◆ **EXERCISE DIRECTIONS**: In the lines below, count those containing the word "which" and give the number alone.

◆ **DATA SUPPLIED**:
-----
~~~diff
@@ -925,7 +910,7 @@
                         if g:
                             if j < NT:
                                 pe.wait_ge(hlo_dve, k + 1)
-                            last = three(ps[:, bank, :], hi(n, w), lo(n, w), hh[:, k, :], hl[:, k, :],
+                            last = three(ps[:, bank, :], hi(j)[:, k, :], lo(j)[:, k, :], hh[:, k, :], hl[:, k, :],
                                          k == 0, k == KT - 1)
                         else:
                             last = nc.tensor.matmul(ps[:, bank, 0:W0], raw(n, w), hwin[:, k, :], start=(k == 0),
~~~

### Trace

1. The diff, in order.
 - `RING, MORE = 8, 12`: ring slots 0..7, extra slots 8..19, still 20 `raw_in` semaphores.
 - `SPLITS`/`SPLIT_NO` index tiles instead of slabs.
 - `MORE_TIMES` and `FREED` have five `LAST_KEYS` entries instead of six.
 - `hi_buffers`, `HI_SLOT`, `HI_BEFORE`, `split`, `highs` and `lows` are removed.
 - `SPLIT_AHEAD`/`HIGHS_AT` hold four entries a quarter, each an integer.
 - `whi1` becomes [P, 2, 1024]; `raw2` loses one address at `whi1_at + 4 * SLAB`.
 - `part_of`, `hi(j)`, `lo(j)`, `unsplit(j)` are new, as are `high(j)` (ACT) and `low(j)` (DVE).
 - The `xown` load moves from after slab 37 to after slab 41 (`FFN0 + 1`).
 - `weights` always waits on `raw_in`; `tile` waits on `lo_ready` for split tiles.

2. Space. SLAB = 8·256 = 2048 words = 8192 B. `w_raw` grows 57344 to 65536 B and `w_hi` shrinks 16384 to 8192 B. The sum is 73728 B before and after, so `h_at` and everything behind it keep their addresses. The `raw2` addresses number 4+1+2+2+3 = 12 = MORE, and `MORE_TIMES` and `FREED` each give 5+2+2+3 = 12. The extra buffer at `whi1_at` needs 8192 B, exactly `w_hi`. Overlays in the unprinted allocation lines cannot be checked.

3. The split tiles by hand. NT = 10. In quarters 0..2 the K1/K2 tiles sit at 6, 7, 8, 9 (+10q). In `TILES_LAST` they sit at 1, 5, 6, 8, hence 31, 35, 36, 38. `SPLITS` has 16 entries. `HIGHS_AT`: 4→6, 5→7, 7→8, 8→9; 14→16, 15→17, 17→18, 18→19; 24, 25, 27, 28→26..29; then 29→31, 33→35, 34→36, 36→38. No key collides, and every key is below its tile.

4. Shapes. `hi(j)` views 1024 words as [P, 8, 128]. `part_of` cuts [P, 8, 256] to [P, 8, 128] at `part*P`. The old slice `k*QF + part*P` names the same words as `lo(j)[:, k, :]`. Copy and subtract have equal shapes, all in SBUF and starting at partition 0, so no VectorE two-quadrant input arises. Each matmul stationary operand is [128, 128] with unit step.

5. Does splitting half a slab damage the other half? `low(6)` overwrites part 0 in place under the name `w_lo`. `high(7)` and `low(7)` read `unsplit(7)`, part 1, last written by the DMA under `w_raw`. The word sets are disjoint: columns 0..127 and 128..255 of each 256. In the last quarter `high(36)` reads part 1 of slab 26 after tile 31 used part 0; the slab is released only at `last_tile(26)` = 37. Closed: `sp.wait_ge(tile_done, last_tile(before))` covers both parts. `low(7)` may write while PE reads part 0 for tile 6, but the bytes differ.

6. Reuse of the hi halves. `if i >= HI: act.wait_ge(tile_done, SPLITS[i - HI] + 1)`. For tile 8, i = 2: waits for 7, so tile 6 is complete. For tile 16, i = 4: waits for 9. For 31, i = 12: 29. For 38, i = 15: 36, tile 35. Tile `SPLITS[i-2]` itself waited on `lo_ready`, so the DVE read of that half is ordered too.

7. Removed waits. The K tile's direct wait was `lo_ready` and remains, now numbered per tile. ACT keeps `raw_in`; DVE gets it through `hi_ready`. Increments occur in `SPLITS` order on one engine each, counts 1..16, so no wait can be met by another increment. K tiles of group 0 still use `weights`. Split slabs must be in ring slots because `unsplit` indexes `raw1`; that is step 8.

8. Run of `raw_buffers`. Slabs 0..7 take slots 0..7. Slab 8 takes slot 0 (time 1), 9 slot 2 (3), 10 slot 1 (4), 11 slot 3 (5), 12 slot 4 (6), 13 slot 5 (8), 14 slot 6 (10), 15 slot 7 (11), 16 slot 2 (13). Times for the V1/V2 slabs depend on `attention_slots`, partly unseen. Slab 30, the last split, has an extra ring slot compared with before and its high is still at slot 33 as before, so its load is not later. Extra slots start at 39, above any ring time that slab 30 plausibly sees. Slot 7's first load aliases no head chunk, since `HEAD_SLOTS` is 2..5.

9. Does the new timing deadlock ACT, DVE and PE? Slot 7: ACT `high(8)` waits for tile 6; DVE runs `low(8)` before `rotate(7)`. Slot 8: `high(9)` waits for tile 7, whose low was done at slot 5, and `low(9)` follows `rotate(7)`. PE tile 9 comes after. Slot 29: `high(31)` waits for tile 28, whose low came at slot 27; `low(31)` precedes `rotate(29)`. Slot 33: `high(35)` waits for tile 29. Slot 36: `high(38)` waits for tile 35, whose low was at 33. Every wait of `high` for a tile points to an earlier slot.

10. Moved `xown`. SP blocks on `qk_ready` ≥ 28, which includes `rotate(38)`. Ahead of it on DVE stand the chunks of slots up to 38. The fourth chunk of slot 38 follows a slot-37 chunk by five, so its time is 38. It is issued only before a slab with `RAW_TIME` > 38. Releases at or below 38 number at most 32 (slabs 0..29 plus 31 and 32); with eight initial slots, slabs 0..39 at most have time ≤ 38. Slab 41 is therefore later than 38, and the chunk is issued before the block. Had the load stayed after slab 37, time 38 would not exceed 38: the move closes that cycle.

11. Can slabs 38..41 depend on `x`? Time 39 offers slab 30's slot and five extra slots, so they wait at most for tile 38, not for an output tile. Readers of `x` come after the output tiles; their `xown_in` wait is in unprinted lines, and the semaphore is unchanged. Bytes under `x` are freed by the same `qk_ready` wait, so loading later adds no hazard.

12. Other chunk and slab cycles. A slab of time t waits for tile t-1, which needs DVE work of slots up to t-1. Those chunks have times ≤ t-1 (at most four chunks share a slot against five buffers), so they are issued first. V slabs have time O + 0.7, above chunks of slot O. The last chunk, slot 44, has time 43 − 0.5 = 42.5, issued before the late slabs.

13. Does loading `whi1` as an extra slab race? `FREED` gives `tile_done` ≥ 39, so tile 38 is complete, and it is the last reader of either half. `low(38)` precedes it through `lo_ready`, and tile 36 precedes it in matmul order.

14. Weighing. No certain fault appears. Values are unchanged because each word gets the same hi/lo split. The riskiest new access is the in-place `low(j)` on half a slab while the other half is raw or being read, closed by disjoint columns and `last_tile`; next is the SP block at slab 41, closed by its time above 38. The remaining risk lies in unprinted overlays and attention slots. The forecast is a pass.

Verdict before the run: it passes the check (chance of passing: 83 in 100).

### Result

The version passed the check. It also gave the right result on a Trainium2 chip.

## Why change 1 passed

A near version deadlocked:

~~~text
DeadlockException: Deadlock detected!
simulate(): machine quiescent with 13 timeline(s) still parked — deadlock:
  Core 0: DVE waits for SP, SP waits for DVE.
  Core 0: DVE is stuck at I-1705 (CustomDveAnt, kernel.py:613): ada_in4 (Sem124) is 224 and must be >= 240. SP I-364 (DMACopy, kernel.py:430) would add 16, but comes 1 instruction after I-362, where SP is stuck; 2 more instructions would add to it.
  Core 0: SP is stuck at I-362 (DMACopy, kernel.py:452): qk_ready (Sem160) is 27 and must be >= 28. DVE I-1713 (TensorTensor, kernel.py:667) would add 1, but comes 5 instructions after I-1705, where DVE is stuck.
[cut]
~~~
-----
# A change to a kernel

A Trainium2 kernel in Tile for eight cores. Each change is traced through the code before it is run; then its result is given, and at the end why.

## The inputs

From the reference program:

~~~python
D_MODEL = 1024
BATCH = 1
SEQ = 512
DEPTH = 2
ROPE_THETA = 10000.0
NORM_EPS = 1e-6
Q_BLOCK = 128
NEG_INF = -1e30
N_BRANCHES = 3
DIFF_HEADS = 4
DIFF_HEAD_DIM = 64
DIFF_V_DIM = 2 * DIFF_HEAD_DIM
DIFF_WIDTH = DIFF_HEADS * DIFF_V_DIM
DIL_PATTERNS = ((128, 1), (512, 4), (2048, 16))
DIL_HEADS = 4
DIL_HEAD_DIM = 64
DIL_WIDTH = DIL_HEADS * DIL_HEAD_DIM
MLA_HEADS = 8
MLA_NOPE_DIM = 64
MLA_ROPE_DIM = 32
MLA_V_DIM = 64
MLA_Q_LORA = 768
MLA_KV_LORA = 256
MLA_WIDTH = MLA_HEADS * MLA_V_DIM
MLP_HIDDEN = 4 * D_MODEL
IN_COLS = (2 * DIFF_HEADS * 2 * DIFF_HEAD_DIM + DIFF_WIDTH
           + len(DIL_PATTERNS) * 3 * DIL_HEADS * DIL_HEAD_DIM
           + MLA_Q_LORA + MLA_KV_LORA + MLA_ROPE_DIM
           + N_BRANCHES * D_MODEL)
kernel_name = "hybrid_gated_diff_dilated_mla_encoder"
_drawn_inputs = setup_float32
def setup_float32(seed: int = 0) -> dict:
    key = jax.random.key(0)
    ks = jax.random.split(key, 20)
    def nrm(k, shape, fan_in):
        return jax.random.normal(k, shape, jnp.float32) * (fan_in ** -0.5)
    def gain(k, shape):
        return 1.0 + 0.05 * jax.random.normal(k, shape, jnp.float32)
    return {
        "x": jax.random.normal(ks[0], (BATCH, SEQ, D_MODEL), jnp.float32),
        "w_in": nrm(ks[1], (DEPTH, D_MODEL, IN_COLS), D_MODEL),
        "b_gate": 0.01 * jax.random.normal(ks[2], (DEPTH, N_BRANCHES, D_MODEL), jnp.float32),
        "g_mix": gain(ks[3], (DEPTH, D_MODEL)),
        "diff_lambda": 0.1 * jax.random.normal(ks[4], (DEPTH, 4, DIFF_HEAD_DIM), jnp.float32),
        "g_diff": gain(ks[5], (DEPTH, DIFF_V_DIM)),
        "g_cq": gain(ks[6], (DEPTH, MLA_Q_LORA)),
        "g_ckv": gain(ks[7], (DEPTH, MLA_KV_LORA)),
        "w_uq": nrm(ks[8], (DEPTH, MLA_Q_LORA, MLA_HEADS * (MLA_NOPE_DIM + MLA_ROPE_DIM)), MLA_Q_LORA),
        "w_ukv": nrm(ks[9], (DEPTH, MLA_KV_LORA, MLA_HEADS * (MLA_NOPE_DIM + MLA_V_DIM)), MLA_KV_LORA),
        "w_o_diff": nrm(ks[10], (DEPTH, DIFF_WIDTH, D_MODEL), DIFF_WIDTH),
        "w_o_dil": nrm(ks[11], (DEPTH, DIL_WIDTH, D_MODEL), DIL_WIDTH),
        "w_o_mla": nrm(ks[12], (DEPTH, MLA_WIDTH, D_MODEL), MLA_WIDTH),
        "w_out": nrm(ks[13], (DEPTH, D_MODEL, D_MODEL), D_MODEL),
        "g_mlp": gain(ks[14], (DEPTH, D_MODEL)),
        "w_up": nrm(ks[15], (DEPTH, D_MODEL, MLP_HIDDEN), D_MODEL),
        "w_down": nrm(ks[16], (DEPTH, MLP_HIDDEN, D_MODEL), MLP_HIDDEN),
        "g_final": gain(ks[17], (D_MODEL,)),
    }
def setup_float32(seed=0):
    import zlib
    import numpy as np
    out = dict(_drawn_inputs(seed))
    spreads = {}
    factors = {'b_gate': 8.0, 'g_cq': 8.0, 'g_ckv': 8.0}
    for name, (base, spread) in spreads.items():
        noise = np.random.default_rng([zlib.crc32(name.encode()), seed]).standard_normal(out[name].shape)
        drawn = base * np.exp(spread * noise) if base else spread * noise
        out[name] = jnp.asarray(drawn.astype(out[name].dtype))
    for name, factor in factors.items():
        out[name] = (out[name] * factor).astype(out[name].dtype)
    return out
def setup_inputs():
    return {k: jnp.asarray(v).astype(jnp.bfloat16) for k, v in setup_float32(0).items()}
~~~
-----
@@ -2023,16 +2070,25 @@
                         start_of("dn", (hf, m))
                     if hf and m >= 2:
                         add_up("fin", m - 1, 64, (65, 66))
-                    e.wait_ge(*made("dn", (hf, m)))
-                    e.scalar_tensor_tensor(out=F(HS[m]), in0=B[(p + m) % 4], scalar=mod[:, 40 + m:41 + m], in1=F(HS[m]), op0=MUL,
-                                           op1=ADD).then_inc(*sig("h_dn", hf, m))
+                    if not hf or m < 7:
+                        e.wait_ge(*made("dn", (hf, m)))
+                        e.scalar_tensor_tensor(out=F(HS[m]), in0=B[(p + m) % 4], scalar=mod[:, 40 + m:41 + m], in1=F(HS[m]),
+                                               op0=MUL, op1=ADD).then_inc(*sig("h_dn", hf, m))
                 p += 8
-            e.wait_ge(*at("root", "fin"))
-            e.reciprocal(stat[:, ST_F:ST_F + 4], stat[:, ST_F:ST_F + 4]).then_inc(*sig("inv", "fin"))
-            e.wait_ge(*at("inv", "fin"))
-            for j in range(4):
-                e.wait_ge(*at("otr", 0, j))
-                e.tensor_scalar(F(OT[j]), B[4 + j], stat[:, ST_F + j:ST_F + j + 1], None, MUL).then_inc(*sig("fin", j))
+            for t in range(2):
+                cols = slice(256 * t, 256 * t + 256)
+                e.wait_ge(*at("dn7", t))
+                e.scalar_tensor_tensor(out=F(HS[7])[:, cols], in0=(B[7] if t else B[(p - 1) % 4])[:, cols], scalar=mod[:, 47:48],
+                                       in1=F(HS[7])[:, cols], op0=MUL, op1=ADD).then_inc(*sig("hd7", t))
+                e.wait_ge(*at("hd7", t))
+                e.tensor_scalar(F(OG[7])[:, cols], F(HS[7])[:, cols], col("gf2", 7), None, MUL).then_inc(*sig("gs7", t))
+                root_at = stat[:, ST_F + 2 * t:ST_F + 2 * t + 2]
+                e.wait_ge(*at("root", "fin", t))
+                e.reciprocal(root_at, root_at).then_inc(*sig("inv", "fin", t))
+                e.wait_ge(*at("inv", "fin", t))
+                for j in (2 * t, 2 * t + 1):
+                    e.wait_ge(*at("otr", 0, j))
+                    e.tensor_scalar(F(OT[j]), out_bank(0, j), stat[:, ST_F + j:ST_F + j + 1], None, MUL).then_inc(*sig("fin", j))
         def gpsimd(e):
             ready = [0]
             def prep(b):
-----
◆ **TASK OUTPUT**: 2